• PROBLEM TO SOLVE: Read the material below and count the lines holding the string "packets". Give that count with nothing added.

• RECORDS FOR THE EXERCISE:
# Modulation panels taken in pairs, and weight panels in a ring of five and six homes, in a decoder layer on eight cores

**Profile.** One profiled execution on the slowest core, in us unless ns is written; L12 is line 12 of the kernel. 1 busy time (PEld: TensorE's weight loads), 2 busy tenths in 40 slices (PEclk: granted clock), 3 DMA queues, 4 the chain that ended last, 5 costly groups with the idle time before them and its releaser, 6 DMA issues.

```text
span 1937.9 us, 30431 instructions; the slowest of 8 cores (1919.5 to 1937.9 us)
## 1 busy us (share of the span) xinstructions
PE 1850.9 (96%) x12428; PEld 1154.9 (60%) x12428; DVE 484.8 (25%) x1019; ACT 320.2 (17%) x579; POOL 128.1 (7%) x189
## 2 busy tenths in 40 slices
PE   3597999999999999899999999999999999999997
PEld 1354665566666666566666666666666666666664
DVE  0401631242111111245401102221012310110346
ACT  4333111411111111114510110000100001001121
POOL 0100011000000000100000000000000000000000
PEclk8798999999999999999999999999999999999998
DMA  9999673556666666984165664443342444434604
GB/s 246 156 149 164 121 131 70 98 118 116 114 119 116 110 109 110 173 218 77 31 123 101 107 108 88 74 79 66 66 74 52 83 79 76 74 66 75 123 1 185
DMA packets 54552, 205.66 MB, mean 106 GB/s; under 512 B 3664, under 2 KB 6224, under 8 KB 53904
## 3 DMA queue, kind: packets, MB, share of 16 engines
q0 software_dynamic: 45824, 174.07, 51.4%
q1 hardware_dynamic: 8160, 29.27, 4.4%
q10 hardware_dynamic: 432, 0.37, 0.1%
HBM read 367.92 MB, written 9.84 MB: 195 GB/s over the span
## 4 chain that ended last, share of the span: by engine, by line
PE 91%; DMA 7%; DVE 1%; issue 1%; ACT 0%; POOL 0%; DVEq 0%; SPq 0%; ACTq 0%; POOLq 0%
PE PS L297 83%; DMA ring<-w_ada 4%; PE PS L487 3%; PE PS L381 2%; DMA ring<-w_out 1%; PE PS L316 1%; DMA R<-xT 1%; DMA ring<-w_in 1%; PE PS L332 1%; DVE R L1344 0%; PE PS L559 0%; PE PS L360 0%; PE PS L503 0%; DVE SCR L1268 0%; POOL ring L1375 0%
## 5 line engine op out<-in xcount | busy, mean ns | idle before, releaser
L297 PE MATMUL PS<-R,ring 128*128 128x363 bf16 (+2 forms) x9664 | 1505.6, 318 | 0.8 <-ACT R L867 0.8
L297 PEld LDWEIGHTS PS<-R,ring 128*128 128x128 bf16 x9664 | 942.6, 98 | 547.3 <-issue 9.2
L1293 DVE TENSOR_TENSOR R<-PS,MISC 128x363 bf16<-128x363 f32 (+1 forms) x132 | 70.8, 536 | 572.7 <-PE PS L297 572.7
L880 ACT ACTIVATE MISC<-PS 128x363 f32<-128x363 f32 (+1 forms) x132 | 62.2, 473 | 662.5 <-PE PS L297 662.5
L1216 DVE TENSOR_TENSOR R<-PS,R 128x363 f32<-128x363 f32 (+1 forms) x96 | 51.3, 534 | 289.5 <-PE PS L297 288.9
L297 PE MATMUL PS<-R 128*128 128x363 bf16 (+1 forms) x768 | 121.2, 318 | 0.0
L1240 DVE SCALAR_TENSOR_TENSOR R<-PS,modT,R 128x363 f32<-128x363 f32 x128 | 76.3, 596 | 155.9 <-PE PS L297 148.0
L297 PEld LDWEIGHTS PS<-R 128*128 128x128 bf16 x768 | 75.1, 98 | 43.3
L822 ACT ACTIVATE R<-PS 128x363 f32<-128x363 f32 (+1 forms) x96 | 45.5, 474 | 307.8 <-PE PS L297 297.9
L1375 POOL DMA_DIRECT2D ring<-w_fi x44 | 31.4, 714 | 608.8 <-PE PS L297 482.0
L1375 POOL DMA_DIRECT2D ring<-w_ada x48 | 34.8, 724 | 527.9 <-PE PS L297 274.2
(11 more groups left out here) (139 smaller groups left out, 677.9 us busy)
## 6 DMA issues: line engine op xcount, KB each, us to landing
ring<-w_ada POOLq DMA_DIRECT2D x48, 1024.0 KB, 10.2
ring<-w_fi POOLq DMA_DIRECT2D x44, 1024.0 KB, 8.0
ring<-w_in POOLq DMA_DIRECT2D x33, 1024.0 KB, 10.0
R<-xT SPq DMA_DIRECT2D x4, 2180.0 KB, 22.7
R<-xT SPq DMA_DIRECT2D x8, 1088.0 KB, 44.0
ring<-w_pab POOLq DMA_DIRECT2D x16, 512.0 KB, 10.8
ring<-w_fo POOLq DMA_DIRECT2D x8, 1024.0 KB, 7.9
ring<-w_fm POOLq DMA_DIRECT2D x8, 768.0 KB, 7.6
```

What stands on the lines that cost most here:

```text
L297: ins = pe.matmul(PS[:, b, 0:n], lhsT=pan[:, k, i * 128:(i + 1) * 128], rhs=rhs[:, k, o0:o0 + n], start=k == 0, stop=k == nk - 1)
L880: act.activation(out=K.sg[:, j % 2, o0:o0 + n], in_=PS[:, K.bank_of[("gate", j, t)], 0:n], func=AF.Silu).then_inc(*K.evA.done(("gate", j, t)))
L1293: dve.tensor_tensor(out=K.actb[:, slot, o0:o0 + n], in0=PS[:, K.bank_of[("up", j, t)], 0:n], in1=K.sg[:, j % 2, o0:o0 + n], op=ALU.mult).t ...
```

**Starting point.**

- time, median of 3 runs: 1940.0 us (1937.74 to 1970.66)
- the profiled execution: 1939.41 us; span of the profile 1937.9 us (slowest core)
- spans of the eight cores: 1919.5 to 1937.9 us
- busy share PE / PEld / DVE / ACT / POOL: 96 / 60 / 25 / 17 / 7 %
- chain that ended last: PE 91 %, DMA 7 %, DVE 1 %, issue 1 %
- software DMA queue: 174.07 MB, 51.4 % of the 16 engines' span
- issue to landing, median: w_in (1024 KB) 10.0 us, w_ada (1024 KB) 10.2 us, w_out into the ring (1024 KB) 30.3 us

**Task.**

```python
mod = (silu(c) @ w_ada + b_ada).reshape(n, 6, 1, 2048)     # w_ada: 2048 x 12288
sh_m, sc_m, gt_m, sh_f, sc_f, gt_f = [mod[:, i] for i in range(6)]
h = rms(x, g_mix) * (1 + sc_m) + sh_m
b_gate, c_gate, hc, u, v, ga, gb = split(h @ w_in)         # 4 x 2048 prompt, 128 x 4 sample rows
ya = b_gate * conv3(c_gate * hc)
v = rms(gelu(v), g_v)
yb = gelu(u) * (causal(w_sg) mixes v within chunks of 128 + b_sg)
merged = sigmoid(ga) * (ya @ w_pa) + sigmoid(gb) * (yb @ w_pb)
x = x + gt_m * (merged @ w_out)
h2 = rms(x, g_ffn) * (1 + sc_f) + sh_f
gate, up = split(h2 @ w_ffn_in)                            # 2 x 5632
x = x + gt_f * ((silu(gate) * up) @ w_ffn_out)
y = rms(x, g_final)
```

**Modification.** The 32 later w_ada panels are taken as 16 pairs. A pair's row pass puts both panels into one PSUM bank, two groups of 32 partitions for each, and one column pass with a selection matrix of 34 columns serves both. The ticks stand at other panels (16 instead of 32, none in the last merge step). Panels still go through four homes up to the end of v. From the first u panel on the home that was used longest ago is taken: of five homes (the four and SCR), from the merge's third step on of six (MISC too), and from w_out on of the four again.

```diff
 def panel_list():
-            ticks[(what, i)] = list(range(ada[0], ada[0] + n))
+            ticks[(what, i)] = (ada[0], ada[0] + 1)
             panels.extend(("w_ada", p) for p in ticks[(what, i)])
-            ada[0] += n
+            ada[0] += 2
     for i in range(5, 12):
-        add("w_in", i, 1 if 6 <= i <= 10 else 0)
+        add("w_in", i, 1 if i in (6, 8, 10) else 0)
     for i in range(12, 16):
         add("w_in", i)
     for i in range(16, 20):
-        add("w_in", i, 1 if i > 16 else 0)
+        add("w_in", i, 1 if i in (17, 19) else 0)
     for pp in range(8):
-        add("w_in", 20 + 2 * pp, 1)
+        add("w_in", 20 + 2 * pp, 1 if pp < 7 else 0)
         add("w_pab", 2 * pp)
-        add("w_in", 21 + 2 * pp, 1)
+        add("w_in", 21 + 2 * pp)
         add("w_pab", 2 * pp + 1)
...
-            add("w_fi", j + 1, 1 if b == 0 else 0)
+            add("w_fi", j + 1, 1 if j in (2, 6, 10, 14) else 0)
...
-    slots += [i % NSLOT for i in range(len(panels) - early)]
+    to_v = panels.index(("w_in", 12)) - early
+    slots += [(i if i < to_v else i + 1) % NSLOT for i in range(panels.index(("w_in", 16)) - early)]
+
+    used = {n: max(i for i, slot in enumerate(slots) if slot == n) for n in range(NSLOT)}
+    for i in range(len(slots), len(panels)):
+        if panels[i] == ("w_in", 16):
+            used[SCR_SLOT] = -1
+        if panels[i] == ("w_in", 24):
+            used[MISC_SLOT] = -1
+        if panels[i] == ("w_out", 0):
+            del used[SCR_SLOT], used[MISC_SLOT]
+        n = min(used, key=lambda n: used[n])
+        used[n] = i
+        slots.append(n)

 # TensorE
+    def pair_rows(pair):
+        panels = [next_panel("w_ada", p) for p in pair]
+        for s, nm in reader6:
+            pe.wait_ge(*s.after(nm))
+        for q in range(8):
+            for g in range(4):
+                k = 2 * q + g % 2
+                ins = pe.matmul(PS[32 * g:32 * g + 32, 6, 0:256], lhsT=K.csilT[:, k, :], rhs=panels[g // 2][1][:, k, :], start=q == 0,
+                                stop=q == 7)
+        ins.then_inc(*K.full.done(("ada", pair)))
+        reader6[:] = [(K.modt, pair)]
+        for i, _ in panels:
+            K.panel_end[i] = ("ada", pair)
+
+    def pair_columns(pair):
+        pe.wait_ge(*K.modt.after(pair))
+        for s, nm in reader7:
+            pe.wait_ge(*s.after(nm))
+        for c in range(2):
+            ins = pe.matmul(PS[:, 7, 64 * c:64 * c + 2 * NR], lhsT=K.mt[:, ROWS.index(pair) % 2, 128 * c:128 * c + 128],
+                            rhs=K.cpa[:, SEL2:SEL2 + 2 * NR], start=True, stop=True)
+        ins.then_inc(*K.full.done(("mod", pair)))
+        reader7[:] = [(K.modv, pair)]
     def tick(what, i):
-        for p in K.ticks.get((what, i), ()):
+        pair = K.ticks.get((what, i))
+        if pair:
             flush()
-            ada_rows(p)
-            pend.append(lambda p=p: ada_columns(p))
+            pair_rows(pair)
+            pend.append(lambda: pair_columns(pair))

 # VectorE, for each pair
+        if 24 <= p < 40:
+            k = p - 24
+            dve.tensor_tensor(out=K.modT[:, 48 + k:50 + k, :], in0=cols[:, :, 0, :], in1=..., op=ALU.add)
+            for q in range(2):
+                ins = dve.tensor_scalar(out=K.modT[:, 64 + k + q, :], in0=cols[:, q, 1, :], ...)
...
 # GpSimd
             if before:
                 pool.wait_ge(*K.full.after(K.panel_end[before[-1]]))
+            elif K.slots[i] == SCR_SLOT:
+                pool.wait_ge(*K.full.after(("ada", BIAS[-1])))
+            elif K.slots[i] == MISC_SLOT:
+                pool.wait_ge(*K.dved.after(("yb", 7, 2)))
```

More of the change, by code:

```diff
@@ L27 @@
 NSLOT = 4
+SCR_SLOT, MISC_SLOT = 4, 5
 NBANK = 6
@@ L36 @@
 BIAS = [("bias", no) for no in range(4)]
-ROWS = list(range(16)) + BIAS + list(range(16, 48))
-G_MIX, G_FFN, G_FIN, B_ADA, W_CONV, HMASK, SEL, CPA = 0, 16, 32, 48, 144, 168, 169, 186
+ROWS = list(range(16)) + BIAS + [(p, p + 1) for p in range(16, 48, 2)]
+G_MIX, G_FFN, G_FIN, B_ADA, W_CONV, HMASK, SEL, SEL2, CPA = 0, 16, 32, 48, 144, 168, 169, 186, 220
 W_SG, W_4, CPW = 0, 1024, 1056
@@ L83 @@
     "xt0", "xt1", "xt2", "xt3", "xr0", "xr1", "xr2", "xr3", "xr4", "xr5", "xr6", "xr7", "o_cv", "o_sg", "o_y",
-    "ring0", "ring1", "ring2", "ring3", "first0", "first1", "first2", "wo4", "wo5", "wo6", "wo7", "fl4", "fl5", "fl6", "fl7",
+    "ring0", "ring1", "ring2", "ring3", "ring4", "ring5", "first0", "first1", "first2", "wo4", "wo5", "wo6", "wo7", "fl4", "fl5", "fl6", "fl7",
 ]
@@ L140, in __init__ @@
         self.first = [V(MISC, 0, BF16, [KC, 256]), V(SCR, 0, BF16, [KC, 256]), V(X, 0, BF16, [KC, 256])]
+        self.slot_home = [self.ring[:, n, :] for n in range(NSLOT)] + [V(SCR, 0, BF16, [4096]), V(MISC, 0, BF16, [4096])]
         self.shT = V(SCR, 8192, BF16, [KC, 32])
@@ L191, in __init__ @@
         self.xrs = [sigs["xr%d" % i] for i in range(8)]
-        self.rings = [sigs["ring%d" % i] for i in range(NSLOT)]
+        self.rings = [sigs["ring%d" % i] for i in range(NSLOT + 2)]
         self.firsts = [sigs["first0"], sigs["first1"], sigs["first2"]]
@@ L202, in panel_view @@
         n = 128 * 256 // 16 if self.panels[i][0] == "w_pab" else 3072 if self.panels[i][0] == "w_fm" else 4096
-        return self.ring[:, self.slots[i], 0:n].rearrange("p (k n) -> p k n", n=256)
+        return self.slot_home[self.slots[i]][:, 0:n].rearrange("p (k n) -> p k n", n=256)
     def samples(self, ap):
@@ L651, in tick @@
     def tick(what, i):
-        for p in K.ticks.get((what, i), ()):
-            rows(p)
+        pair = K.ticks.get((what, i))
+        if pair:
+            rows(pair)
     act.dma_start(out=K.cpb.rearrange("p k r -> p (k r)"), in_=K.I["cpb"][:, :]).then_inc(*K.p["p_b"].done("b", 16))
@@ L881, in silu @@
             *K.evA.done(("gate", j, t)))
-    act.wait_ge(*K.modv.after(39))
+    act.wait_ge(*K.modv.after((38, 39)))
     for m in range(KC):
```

• FINISHED TASK: 2